Only a number is wanted here: how many lines in the entries below contain the word "scratch".
Data shown START
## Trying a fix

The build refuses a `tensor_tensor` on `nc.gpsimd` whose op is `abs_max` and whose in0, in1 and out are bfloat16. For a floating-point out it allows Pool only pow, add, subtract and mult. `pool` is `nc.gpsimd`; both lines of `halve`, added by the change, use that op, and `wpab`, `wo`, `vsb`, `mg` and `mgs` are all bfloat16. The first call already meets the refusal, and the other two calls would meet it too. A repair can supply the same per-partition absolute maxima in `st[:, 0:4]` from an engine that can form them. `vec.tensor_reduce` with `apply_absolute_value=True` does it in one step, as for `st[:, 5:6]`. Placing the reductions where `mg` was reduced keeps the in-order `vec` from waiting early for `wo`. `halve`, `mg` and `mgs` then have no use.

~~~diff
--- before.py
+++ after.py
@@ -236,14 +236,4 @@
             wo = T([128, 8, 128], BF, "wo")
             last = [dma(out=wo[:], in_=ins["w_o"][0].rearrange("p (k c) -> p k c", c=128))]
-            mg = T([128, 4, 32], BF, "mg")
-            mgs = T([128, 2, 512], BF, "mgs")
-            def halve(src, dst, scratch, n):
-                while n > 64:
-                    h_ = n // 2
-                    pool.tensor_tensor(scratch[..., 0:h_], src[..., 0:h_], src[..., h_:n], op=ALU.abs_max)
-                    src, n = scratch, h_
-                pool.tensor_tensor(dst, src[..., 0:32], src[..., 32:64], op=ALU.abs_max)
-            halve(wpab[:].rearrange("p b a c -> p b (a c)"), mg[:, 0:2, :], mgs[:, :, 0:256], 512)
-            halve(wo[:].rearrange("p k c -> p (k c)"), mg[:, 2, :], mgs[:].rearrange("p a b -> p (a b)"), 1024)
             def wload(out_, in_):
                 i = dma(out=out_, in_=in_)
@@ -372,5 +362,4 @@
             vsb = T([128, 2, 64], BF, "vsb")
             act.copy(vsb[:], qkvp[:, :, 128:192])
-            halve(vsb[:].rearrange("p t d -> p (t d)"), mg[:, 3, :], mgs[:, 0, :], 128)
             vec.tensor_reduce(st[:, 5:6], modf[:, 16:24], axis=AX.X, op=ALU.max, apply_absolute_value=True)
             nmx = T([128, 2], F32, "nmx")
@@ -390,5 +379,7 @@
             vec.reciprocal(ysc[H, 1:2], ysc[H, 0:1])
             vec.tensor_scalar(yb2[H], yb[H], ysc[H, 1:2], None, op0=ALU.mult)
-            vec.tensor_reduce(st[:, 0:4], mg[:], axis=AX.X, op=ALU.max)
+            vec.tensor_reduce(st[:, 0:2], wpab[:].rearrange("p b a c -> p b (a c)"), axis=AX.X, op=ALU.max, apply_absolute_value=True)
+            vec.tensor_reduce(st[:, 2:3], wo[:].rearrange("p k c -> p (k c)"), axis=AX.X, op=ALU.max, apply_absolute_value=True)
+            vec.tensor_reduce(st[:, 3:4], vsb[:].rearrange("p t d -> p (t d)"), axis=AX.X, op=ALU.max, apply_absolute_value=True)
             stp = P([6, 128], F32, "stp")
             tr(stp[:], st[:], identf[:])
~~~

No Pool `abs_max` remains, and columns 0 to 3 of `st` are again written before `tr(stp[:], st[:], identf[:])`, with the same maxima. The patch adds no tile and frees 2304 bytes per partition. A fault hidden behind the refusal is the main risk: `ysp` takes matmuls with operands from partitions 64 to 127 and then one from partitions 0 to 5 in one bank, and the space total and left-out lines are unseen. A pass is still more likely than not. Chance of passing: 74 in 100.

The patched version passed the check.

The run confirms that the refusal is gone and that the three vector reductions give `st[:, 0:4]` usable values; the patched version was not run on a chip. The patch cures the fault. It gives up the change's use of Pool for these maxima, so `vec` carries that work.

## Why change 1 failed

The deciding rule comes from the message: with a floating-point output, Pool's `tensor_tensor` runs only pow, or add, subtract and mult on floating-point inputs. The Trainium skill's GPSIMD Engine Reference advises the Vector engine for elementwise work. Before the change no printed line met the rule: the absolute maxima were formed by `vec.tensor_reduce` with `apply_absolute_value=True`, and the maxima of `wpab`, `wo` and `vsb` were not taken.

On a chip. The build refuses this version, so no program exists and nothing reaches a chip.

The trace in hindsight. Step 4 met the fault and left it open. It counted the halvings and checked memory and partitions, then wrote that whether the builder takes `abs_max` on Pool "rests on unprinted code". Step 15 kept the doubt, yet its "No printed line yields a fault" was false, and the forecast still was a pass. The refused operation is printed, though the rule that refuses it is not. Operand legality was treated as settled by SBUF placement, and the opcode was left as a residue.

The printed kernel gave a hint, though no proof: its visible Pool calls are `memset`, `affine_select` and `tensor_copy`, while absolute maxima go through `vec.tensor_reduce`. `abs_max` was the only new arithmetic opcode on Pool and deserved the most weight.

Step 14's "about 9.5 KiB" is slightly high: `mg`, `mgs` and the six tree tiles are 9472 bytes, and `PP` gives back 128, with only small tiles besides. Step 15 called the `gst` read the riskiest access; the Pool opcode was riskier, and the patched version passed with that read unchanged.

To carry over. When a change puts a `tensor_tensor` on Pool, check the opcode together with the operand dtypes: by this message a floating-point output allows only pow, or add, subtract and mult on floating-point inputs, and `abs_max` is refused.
Data shown END
§ Reply to the task
3